* _TASK ITEM_
A stretch of the entries below is to be set down exactly, running from the line with "3. Is PARTS" through the line with "6. Who reads", both included, and no other line.

* _DATASET CONTENT_
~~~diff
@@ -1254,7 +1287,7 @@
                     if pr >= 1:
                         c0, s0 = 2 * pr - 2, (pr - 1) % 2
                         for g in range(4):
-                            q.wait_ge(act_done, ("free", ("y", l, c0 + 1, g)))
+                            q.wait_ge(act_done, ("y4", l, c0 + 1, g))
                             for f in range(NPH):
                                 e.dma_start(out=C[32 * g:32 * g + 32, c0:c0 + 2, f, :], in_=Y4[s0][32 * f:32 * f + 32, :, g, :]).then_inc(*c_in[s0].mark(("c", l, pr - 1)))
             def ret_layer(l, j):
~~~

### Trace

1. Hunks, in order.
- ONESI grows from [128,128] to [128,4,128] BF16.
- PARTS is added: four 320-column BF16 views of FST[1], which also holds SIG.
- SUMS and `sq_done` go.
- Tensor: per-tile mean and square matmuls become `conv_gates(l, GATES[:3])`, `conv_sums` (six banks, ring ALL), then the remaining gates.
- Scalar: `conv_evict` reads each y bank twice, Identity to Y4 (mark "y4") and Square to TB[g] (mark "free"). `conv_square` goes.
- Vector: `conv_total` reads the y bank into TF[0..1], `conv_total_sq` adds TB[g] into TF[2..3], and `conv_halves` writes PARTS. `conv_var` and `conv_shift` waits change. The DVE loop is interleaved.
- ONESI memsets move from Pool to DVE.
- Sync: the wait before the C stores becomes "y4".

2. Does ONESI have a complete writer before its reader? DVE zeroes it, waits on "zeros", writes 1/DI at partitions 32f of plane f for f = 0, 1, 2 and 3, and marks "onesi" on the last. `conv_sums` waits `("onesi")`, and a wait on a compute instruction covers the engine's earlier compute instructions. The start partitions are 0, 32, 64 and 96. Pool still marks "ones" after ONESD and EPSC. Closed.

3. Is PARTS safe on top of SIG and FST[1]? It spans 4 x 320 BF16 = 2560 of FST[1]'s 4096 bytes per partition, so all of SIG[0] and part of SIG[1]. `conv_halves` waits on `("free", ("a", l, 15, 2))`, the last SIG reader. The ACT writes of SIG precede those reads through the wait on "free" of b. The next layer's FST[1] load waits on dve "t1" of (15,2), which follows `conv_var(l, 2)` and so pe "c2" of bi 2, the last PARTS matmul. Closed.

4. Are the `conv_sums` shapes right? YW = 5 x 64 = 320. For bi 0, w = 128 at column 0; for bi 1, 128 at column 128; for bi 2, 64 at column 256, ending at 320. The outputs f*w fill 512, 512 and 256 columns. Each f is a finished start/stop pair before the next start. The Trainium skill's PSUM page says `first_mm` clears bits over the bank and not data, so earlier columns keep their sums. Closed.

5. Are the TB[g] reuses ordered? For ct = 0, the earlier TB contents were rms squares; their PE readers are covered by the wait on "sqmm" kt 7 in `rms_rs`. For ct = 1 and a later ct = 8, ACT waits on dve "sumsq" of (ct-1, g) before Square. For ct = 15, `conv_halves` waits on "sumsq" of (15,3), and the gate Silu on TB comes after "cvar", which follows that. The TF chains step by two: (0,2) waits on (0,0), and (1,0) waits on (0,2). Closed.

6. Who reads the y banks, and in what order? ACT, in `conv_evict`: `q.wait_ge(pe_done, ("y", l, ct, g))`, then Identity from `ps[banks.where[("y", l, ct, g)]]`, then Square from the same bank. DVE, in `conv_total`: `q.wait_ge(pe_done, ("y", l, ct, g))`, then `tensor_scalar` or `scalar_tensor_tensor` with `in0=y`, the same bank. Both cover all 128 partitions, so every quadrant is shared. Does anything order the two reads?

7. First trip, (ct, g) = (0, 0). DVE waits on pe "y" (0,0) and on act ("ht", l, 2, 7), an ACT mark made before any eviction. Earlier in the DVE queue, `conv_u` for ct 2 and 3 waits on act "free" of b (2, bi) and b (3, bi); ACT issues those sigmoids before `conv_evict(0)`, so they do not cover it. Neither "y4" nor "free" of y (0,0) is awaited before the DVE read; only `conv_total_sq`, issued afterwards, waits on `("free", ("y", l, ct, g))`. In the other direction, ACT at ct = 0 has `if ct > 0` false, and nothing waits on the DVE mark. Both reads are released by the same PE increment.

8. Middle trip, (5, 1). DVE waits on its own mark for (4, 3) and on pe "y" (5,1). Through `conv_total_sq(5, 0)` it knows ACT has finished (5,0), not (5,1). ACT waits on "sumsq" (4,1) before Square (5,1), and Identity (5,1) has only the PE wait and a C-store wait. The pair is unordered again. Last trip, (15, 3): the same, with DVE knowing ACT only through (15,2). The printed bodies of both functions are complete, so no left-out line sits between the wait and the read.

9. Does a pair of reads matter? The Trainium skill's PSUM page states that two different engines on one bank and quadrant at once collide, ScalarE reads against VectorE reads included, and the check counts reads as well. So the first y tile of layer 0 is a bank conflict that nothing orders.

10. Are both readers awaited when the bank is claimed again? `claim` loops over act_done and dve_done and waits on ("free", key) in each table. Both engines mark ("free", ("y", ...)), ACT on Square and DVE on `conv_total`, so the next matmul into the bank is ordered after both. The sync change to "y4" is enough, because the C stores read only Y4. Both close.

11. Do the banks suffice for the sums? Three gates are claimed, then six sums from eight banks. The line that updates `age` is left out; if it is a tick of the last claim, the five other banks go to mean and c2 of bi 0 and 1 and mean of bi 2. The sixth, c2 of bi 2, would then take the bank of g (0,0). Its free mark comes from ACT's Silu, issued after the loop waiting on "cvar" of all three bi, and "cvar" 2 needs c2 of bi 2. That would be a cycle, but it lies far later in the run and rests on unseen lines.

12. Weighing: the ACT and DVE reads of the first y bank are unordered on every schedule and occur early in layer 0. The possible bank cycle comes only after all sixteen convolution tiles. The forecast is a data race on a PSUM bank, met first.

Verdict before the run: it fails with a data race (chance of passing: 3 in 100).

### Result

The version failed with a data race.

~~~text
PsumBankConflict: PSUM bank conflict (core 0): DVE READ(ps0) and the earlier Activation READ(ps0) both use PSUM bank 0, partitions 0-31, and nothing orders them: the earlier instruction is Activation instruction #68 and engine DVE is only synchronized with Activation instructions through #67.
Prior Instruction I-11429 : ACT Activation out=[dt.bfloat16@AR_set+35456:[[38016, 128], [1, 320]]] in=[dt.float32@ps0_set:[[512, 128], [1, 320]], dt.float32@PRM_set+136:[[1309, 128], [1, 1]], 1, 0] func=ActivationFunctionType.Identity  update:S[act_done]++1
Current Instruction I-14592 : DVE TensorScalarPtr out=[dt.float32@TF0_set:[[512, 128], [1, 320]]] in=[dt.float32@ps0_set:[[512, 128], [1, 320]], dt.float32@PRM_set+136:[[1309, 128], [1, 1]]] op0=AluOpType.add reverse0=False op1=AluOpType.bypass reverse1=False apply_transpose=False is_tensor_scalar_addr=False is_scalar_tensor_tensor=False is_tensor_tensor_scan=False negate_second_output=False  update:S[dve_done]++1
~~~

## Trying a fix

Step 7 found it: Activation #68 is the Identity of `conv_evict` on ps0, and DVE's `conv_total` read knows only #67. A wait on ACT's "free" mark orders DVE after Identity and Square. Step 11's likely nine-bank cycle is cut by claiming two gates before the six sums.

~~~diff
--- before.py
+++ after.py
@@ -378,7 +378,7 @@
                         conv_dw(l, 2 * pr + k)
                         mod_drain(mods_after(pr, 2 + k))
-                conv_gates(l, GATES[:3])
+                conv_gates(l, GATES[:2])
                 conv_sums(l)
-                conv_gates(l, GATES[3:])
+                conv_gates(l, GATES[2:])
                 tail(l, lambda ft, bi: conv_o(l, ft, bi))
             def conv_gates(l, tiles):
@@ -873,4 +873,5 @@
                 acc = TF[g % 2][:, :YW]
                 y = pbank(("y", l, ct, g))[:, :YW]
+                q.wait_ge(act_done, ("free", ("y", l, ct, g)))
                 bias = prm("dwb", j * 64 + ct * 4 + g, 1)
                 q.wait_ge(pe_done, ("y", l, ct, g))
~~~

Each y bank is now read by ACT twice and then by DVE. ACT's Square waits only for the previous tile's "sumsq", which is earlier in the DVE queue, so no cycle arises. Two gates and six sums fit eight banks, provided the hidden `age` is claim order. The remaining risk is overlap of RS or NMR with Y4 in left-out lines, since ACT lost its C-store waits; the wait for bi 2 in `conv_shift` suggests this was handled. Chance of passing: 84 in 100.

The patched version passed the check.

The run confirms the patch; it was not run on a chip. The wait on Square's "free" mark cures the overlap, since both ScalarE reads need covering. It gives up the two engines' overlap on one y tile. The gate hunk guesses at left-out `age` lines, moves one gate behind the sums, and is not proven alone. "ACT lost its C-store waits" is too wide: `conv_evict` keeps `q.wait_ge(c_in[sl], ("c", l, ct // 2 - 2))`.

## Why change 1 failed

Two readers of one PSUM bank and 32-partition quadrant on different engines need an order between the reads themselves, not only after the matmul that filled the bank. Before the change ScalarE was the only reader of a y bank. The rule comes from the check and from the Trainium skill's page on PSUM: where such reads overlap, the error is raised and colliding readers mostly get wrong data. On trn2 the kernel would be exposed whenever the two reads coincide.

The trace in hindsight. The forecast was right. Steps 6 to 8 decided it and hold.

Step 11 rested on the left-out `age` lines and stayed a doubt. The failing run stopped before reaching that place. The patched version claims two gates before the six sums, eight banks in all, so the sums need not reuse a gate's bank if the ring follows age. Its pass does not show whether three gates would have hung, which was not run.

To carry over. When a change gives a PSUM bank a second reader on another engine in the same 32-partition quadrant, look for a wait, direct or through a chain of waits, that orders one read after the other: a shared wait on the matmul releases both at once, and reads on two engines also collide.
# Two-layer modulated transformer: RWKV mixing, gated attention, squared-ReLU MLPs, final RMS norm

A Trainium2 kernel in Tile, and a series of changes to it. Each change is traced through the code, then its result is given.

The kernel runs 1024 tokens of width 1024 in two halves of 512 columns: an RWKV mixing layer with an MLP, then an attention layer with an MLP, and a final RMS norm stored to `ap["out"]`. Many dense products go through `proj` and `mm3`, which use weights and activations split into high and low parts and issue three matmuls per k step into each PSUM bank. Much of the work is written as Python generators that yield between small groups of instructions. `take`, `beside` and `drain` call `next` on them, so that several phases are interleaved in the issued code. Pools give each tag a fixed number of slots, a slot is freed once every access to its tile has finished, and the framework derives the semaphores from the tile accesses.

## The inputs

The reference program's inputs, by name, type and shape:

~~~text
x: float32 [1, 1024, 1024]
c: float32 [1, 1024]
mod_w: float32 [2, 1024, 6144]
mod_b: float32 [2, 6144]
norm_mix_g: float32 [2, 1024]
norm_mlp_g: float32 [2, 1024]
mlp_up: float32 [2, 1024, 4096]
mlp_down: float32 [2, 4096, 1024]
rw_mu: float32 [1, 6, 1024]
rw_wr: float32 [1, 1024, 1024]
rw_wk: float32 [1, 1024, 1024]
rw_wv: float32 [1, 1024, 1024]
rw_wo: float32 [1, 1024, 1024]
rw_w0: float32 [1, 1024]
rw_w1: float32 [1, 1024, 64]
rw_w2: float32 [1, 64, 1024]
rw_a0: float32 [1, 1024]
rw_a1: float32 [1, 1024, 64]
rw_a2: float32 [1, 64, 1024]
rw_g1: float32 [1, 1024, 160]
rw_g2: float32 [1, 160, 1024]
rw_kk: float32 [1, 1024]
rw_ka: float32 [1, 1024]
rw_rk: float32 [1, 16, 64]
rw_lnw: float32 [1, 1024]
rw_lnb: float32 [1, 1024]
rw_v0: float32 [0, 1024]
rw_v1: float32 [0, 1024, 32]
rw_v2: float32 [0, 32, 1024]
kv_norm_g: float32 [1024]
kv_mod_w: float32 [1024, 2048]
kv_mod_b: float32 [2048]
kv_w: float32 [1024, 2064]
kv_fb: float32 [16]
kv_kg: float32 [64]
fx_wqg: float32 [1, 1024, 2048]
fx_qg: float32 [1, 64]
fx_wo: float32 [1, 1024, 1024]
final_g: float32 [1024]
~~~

* _RESPONSE_
3. Is PARTS safe on top of SIG and FST[1]? It spans 4 x 320 BF16 = 2560 of FST[1]'s 4096 bytes per partition, so all of SIG[0] and part of SIG[1]. `conv_halves` waits on `("free", ("a", l, 15, 2))`, the last SIG reader. The ACT writes of SIG precede those reads through the wait on "free" of b. The next layer's FST[1] load waits on dve "t1" of (15,2), which follows `conv_var(l, 2)` and so pe "c2" of bi 2, the last PARTS matmul. Closed.

4. Are the `conv_sums` shapes right? YW = 5 x 64 = 320. For bi 0, w = 128 at column 0; for bi 1, 128 at column 128; for bi 2, 64 at column 256, ending at 320. The outputs f*w fill 512, 512 and 256 columns. Each f is a finished start/stop pair before the next start. The Trainium skill's PSUM page says `first_mm` clears bits over the bank and not data, so earlier columns keep their sums. Closed.

5. Are the TB[g] reuses ordered? For ct = 0, the earlier TB contents were rms squares; their PE readers are covered by the wait on "sqmm" kt 7 in `rms_rs`. For ct = 1 and a later ct = 8, ACT waits on dve "sumsq" of (ct-1, g) before Square. For ct = 15, `conv_halves` waits on "sumsq" of (15,3), and the gate Silu on TB comes after "cvar", which follows that. The TF chains step by two: (0,2) waits on (0,0), and (1,0) waits on (0,2). Closed.

6. Who reads the y banks, and in what order? ACT, in `conv_evict`: `q.wait_ge(pe_done, ("y", l, ct, g))`, then Identity from `ps[banks.where[("y", l, ct, g)]]`, then Square from the same bank. DVE, in `conv_total`: `q.wait_ge(pe_done, ("y", l, ct, g))`, then `tensor_scalar` or `scalar_tensor_tensor` with `in0=y`, the same bank. Both cover all 128 partitions, so every quadrant is shared. Does anything order the two reads?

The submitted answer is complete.